* [Aim of the exercise]
Would you retype every entry that follows without altering a word?

[Records contained in a dataset]
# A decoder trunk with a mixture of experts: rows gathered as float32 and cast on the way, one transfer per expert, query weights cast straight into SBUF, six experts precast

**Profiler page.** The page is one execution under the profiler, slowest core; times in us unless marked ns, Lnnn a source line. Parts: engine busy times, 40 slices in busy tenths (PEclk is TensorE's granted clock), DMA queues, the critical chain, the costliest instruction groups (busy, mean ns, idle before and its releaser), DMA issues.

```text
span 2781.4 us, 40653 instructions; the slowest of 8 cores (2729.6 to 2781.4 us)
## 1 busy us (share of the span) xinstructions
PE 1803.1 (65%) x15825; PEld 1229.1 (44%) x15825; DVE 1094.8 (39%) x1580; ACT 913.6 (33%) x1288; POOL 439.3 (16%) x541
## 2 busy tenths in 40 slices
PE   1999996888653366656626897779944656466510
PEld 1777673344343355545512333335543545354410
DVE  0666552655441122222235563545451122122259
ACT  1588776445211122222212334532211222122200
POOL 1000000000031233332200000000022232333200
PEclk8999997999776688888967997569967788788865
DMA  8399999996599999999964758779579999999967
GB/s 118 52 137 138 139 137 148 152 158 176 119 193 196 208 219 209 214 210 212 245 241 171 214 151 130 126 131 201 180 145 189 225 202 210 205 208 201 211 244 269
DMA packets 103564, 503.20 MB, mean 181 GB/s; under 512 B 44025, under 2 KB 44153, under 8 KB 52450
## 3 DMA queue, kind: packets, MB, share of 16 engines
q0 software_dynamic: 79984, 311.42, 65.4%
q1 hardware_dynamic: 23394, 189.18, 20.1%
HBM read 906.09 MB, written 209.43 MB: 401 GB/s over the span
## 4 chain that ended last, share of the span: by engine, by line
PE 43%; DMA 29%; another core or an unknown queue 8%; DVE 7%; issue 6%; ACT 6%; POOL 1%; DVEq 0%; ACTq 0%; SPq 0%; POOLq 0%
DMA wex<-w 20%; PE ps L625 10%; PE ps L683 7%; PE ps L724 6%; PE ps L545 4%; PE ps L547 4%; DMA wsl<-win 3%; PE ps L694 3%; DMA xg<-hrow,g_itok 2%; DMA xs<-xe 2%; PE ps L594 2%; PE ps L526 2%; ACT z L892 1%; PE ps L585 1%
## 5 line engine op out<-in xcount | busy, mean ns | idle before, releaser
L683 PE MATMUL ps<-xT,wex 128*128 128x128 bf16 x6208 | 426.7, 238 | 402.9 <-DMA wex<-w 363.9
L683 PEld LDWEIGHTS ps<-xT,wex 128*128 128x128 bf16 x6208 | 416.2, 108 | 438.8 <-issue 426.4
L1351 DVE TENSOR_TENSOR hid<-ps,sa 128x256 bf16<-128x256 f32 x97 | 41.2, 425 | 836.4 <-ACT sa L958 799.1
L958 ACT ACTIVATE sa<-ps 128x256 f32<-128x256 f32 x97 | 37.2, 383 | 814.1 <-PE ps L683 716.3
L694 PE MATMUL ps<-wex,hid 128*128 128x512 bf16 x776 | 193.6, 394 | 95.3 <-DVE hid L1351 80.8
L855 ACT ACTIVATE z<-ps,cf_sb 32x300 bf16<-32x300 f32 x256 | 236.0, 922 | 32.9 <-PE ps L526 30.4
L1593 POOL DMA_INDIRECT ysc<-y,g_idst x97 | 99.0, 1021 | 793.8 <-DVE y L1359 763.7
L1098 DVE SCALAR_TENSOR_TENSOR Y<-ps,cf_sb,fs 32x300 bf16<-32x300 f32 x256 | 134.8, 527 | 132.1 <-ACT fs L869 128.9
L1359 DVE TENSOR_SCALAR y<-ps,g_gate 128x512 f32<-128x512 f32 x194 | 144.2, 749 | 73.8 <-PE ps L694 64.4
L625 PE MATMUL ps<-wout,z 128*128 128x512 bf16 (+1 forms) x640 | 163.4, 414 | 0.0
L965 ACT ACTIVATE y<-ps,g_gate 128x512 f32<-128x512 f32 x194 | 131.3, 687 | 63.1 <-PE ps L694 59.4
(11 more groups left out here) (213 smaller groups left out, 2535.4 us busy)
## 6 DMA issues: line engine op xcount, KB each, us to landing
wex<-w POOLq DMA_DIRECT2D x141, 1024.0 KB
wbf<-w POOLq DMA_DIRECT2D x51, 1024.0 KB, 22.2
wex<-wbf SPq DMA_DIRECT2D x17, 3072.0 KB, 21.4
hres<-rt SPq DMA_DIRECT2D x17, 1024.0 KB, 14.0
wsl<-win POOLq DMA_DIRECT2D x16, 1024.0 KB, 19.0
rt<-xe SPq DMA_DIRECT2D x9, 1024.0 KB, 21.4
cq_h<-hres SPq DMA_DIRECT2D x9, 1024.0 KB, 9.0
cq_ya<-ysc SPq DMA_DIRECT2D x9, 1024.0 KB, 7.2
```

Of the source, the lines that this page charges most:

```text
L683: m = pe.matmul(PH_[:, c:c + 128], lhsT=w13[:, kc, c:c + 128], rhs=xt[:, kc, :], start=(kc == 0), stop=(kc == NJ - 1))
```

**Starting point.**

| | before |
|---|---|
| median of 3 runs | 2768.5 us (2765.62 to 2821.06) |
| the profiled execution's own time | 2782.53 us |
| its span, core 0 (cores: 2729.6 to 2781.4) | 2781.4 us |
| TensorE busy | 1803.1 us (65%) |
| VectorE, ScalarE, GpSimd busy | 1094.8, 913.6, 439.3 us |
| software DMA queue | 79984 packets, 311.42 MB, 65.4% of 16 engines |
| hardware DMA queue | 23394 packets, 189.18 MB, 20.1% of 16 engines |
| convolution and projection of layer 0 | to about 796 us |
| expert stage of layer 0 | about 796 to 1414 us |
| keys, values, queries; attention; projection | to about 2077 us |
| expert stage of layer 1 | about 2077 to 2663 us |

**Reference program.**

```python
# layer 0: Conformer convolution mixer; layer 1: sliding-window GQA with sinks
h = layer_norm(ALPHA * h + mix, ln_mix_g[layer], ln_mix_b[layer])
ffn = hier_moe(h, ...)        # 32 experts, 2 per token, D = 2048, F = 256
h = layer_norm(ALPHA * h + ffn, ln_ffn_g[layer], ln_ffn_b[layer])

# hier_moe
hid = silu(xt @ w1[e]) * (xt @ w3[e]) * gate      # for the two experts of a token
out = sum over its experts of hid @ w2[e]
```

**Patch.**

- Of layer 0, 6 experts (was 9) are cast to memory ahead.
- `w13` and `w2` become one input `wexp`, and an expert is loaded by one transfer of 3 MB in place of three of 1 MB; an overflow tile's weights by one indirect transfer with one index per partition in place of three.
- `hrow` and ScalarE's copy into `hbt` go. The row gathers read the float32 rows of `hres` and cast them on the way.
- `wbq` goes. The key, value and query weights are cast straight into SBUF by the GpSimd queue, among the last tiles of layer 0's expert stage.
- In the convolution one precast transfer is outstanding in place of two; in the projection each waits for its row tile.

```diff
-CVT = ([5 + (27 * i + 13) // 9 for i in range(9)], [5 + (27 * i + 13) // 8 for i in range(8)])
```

* [Result of the task]
# A decoder trunk with a mixture of experts: rows gathered as float32 and cast on the way, one transfer per expert, query weights cast straight into SBUF, six experts precast

**Profiler page.** The page is one execution under the profiler, slowest core; times in us unless marked ns, Lnnn a source line. Parts: engine busy times, 40 slices in busy tenths (PEclk is TensorE's granted clock), DMA queues, the critical chain, the costliest instruction groups (busy, mean ns, idle before and its releaser), DMA issues.

```text
span 2781.4 us, 40653 instructions; the slowest of 8 cores (2729.6 to 2781.4 us)
## 1 busy us (share of the span) xinstructions
PE 1803.1 (65%) x15825; PEld 1229.1 (44%) x15825; DVE 1094.8 (39%) x1580; ACT 913.6 (33%) x1288; POOL 439.3 (16%) x541
## 2 busy tenths in 40 slices
PE   1999996888653366656626897779944656466510
PEld 1777673344343355545512333335543545354410
DVE  0666552655441122222235563545451122122259
ACT  1588776445211122222212334532211222122200
POOL 1000000000031233332200000000022232333200
PEclk8999997999776688888967997569967788788865
DMA  8399999996599999999964758779579999999967
GB/s 118 52 137 138 139 137 148 152 158 176 119 193 196 208 219 209 214 210 212 245 241 171 214 151 130 126 131 201 180 145 189 225 202 210 205 208 201 211 244 269
DMA packets 103564, 503.20 MB, mean 181 GB/s; under 512 B 44025, under 2 KB 44153, under 8 KB 52450
## 3 DMA queue, kind: packets, MB, share of 16 engines
q0 software_dynamic: 79984, 311.42, 65.4%
q1 hardware_dynamic: 23394, 189.18, 20.1%
HBM read 906.09 MB, written 209.43 MB: 401 GB/s over the span
## 4 chain that ended last, share of the span: by engine, by line
PE 43%; DMA 29%; another core or an unknown queue 8%; DVE 7%; issue 6%; ACT 6%; POOL 1%; DVEq 0%; ACTq 0%; SPq 0%; POOLq 0%
DMA wex<-w 20%; PE ps L625 10%; PE ps L683 7%; PE ps L724 6%; PE ps L545 4%; PE ps L547 4%; DMA wsl<-win 3%; PE ps L694 3%; DMA xg<-hrow,g_itok 2%; DMA xs<-xe 2%; PE ps L594 2%; PE ps L526 2%; ACT z L892 1%; PE ps L585 1%
## 5 line engine op out<-in xcount | busy, mean ns | idle before, releaser
L683 PE MATMUL ps<-xT,wex 128*128 128x128 bf16 x6208 | 426.7, 238 | 402.9 <-DMA wex<-w 363.9
L683 PEld LDWEIGHTS ps<-xT,wex 128*128 128x128 bf16 x6208 | 416.2, 108 | 438.8 <-issue 426.4
L1351 DVE TENSOR_TENSOR hid<-ps,sa 128x256 bf16<-128x256 f32 x97 | 41.2, 425 | 836.4 <-ACT sa L958 799.1
L958 ACT ACTIVATE sa<-ps 128x256 f32<-128x256 f32 x97 | 37.2, 383 | 814.1 <-PE ps L683 716.3
L694 PE MATMUL ps<-wex,hid 128*128 128x512 bf16 x776 | 193.6, 394 | 95.3 <-DVE hid L1351 80.8
L855 ACT ACTIVATE z<-ps,cf_sb 32x300 bf16<-32x300 f32 x256 | 236.0, 922 | 32.9 <-PE ps L526 30.4
L1593 POOL DMA_INDIRECT ysc<-y,g_idst x97 | 99.0, 1021 | 793.8 <-DVE y L1359 763.7
L1098 DVE SCALAR_TENSOR_TENSOR Y<-ps,cf_sb,fs 32x300 bf16<-32x300 f32 x256 | 134.8, 527 | 132.1 <-ACT fs L869 128.9
L1359 DVE TENSOR_SCALAR y<-ps,g_gate 128x512 f32<-128x512 f32 x194 | 144.2, 749 | 73.8 <-PE ps L694 64.4
L625 PE MATMUL ps<-wout,z 128*128 128x512 bf16 (+1 forms) x640 | 163.4, 414 | 0.0
L965 ACT ACTIVATE y<-ps,g_gate 128x512 f32<-128x512 f32 x194 | 131.3, 687 | 63.1 <-PE ps L694 59.4
(11 more groups left out here) (213 smaller groups left out, 2535.4 us busy)
## 6 DMA issues: line engine op xcount, KB each, us to landing
wex<-w POOLq DMA_DIRECT2D x141, 1024.0 KB
wbf<-w POOLq DMA_DIRECT2D x51, 1024.0 KB, 22.2
wex<-wbf SPq DMA_DIRECT2D x17, 3072.0 KB, 21.4
hres<-rt SPq DMA_DIRECT2D x17, 1024.0 KB, 14.0
wsl<-win POOLq DMA_DIRECT2D x16, 1024.0 KB, 19.0
rt<-xe SPq DMA_DIRECT2D x9, 1024.0 KB, 21.4
cq_h<-hres SPq DMA_DIRECT2D x9, 1024.0 KB, 9.0
cq_ya<-ysc SPq DMA_DIRECT2D x9, 1024.0 KB, 7.2
```

Of the source, the lines that this page charges most:

```text
L683: m = pe.matmul(PH_[:, c:c + 128], lhsT=w13[:, kc, c:c + 128], rhs=xt[:, kc, :], start=(kc == 0), stop=(kc == NJ - 1))
```

**Starting point.**

| | before |
|---|---|
| median of 3 runs | 2768.5 us (2765.62 to 2821.06) |
| the profiled execution's own time | 2782.53 us |
| its span, core 0 (cores: 2729.6 to 2781.4) | 2781.4 us |
| TensorE busy | 1803.1 us (65%) |
| VectorE, ScalarE, GpSimd busy | 1094.8, 913.6, 439.3 us |
| software DMA queue | 79984 packets, 311.42 MB, 65.4% of 16 engines |
| hardware DMA queue | 23394 packets, 189.18 MB, 20.1% of 16 engines |
| convolution and projection of layer 0 | to about 796 us |
| expert stage of layer 0 | about 796 to 1414 us |
| keys, values, queries; attention; projection | to about 2077 us |
| expert stage of layer 1 | about 2077 to 2663 us |

**Reference program.**

```python
# layer 0: Conformer convolution mixer; layer 1: sliding-window GQA with sinks
h = layer_norm(ALPHA * h + mix, ln_mix_g[layer], ln_mix_b[layer])
ffn = hier_moe(h, ...)        # 32 experts, 2 per token, D = 2048, F = 256
h = layer_norm(ALPHA * h + ffn, ln_ffn_g[layer], ln_ffn_b[layer])

# hier_moe
hid = silu(xt @ w1[e]) * (xt @ w3[e]) * gate      # for the two experts of a token
out = sum over its experts of hid @ w2[e]
```

**Patch.**

- Of layer 0, 6 experts (was 9) are cast to memory ahead.
- `w13` and `w2` become one input `wexp`, and an expert is loaded by one transfer of 3 MB in place of three of 1 MB; an overflow tile's weights by one indirect transfer with one index per partition in place of three.
- `hrow` and ScalarE's copy into `hbt` go. The row gathers read the float32 rows of `hres` and cast them on the way.
- `wbq` goes. The key, value and query weights are cast straight into SBUF by the GpSimd queue, among the last tiles of layer 0's expert stage.
- In the convolution one precast transfer is outstanding in place of two; in the projection each waits for its row tile.

```diff
-CVT = ([5 + (27 * i + 13) // 9 for i in range(9)], [5 + (27 * i + 13) // 8 for i in range(8)])
```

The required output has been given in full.